— Dataset —
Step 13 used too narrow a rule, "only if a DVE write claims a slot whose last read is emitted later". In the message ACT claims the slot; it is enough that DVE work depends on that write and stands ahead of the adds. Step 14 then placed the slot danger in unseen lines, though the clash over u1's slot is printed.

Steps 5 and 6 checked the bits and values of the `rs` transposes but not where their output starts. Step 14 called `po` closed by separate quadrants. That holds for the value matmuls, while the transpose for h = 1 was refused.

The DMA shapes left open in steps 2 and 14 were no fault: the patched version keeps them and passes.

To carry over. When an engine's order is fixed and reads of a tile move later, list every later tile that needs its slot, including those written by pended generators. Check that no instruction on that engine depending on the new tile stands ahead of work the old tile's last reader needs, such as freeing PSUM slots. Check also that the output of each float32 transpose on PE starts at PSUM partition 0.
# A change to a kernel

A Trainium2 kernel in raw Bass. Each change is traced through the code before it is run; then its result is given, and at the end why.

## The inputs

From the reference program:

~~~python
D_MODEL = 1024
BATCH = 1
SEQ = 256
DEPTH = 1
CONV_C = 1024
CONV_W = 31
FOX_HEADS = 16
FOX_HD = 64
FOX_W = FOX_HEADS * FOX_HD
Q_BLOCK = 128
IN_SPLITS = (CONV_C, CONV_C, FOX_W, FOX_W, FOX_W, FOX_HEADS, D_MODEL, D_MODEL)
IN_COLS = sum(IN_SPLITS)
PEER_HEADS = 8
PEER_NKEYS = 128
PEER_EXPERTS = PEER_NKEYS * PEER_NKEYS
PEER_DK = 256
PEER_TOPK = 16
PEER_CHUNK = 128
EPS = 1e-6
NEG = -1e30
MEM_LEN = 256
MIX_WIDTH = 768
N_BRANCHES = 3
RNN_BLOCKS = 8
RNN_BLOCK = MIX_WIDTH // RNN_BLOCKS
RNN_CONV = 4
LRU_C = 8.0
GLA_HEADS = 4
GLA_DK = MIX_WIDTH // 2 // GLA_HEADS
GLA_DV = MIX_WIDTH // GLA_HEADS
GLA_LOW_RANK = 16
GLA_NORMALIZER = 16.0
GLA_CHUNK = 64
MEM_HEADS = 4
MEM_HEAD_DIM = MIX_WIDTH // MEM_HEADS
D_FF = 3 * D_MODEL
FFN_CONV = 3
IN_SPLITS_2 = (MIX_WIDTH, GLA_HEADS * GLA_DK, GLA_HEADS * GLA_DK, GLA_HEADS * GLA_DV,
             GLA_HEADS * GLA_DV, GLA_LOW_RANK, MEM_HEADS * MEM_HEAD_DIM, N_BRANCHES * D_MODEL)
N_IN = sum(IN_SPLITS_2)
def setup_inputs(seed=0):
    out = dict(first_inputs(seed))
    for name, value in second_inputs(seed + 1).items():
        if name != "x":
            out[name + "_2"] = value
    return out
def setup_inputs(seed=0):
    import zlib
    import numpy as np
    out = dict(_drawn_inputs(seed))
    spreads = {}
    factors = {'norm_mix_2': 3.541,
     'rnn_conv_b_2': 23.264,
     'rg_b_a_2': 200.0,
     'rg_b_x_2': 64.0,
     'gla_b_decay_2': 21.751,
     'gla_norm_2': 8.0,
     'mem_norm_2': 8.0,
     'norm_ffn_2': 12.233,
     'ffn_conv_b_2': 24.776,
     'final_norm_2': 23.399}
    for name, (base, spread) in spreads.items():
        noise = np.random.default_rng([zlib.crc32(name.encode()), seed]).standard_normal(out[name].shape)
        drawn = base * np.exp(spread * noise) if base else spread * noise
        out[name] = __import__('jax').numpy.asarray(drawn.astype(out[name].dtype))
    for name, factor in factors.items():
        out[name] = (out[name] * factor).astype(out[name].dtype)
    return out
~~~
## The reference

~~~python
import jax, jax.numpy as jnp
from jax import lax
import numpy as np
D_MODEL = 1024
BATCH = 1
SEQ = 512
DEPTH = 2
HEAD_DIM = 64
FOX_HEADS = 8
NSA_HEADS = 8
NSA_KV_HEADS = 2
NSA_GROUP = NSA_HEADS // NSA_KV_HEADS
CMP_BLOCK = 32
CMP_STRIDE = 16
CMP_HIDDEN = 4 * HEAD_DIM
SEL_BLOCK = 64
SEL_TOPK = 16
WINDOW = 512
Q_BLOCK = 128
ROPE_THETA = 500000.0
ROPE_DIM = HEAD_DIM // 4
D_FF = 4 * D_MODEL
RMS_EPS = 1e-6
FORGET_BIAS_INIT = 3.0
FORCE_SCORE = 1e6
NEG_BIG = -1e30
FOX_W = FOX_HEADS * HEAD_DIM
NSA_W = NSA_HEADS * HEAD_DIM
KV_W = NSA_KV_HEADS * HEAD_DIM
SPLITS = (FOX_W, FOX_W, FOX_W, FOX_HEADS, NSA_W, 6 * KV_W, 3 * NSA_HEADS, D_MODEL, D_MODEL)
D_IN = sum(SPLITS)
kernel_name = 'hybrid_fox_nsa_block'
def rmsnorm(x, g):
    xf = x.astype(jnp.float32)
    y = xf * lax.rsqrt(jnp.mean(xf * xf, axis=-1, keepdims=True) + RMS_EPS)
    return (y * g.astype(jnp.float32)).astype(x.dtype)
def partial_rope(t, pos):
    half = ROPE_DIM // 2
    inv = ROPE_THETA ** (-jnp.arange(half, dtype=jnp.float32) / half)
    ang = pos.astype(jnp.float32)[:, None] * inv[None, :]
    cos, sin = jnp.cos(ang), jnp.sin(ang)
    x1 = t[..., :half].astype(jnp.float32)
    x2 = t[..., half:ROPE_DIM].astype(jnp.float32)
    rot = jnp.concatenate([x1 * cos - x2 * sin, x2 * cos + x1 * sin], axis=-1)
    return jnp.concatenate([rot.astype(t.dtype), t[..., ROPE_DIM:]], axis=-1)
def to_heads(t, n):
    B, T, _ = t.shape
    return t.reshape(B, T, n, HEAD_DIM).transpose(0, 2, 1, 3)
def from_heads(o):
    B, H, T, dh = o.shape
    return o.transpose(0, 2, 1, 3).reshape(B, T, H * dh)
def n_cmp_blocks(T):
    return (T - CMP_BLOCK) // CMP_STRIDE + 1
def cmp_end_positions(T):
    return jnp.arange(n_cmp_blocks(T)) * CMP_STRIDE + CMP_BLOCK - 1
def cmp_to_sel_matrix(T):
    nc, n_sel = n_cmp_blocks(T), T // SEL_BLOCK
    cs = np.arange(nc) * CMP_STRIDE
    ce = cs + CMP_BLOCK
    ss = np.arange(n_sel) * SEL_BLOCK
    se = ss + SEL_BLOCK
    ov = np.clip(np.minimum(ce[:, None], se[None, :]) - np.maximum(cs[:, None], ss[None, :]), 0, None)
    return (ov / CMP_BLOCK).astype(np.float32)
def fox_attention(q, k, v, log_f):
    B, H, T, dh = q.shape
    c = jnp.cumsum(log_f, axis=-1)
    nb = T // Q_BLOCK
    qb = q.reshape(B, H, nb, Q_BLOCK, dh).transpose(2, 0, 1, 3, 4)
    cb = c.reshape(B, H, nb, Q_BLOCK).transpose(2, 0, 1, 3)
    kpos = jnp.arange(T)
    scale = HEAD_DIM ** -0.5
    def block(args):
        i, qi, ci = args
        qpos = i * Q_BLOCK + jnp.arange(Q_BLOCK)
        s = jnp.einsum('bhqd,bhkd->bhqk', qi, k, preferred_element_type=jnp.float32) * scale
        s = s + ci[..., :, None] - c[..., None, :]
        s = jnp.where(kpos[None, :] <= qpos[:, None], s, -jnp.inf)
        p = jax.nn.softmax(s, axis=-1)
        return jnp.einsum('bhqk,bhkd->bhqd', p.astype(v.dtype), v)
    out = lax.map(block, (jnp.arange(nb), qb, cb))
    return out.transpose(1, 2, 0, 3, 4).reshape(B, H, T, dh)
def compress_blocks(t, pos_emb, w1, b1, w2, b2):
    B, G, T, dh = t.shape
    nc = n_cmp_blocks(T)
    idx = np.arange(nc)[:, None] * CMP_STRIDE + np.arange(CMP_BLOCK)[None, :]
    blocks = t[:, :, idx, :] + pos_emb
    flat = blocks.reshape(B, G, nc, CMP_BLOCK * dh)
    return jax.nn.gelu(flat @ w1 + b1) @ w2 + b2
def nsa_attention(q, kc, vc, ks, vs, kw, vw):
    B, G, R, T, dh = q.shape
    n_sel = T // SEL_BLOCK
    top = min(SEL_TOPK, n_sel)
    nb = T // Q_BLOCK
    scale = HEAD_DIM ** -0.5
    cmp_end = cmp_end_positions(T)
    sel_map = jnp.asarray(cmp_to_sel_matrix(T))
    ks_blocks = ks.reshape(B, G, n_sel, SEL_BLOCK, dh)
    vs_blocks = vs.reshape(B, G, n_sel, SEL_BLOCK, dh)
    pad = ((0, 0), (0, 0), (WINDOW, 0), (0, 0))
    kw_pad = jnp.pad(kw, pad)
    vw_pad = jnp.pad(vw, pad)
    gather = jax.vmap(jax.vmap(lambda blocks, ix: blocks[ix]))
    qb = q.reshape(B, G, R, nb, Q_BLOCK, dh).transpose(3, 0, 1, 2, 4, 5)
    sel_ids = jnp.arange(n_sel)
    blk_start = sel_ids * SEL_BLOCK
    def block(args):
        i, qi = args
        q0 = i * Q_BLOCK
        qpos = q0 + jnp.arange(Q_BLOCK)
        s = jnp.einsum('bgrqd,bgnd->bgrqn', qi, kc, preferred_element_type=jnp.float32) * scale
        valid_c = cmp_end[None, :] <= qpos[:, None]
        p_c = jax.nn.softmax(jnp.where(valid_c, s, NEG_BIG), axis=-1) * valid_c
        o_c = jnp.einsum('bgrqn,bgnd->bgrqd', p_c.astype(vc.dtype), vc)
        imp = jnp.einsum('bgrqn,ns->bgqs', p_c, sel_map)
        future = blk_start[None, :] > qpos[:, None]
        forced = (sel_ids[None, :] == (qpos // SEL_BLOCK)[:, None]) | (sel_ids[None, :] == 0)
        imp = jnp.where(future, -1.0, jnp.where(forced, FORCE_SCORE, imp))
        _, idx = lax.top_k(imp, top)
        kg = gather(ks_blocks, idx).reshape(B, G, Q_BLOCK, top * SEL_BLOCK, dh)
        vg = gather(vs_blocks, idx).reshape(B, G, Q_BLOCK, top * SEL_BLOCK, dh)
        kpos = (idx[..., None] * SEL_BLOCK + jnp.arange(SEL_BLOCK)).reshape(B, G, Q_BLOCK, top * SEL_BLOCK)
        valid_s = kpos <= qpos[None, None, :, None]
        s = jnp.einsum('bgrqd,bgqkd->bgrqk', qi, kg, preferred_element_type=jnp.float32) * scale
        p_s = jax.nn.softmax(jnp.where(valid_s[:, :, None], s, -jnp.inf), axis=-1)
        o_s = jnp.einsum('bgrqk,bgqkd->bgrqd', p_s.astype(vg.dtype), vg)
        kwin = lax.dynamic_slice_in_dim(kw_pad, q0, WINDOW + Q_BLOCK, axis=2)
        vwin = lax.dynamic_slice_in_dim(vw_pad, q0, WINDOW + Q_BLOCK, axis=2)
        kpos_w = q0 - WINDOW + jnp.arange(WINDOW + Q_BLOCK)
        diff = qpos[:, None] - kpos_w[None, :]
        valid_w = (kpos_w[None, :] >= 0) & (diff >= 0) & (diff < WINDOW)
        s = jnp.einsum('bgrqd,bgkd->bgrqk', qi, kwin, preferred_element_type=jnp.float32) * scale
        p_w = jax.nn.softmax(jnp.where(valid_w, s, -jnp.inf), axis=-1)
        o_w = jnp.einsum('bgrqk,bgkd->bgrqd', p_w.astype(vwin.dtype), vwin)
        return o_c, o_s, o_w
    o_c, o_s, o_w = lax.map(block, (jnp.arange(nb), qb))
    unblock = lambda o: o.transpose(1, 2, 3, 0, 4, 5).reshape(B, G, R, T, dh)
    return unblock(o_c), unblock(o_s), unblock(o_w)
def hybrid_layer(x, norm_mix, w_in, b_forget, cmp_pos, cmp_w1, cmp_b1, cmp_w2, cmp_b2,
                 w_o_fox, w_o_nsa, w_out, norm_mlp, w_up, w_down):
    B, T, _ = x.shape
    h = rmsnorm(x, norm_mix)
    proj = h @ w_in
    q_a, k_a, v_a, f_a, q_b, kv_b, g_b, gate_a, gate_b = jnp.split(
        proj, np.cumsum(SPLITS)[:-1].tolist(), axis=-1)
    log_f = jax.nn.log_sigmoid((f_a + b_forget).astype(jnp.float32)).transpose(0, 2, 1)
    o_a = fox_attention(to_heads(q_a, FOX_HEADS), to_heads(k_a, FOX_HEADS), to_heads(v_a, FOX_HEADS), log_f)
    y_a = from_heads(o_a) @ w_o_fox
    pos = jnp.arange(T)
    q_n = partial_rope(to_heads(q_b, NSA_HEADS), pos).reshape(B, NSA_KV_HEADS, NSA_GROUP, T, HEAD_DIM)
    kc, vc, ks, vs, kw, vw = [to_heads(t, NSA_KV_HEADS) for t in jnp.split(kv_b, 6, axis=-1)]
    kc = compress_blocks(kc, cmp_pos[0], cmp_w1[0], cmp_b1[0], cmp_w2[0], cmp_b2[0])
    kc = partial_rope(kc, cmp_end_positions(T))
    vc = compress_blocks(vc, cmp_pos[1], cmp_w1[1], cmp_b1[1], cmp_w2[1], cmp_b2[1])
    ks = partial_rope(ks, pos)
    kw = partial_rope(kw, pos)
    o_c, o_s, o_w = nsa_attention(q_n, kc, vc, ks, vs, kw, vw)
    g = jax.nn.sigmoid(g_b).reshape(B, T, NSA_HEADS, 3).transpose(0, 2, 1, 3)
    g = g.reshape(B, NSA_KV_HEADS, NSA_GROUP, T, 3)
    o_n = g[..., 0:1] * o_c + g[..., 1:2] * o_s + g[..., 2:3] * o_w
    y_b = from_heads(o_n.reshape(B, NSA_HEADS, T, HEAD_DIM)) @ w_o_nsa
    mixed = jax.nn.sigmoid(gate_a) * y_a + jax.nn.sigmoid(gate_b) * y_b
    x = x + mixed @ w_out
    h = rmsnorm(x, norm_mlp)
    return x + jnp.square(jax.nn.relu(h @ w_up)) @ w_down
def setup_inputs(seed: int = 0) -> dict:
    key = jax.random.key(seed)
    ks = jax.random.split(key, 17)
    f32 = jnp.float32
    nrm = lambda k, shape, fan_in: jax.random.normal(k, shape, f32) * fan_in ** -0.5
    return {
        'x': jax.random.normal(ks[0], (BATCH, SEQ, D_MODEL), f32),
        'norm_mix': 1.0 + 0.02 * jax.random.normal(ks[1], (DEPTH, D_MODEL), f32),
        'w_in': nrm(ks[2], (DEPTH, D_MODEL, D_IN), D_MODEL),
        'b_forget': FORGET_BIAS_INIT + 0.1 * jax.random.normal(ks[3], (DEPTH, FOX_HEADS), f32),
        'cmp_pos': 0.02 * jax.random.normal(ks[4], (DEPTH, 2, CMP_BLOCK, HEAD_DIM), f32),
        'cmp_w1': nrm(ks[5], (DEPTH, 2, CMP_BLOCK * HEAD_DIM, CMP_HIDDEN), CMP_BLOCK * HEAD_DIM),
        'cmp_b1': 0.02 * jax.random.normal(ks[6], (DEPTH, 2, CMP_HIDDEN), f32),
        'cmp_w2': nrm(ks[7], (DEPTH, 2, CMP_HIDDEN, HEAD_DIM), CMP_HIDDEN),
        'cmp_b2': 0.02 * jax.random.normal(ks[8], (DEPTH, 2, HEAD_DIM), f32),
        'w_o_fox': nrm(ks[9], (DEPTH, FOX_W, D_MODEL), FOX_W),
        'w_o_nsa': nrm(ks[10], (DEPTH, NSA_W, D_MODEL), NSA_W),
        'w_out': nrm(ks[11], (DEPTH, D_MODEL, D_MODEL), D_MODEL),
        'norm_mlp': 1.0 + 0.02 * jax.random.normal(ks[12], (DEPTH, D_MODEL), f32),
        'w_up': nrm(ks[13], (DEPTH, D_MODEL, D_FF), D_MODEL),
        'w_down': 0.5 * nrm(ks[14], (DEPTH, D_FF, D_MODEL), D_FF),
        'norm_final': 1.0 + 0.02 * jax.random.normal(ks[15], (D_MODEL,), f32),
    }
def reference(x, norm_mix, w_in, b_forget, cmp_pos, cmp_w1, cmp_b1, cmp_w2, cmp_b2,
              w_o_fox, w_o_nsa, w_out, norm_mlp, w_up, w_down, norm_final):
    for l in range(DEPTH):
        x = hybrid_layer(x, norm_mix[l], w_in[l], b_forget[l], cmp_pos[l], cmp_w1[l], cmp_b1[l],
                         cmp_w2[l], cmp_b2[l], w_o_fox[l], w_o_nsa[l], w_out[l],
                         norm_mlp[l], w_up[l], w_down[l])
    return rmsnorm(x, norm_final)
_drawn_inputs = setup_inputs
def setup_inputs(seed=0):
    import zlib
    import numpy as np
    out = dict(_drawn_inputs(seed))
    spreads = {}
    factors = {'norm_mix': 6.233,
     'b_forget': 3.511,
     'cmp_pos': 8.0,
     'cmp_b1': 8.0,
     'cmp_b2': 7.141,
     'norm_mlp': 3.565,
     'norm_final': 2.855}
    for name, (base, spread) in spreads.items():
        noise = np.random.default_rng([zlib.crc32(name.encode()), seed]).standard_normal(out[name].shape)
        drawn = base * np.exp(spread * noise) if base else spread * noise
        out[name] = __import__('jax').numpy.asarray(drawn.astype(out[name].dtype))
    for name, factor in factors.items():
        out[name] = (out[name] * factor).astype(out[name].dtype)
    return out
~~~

— Prompt —
If the word "bgrqn" appears in a line above, copy that line.

— Task answer —
        s = jnp.einsum('bgrqd,bgnd->bgrqn', qi, kc, preferred_element_type=jnp.float32) * scale
        o_c = jnp.einsum('bgrqn,bgnd->bgrqd', p_c.astype(vc.dtype), vc)
        imp = jnp.einsum('bgrqn,ns->bgqs', p_c, sel_map)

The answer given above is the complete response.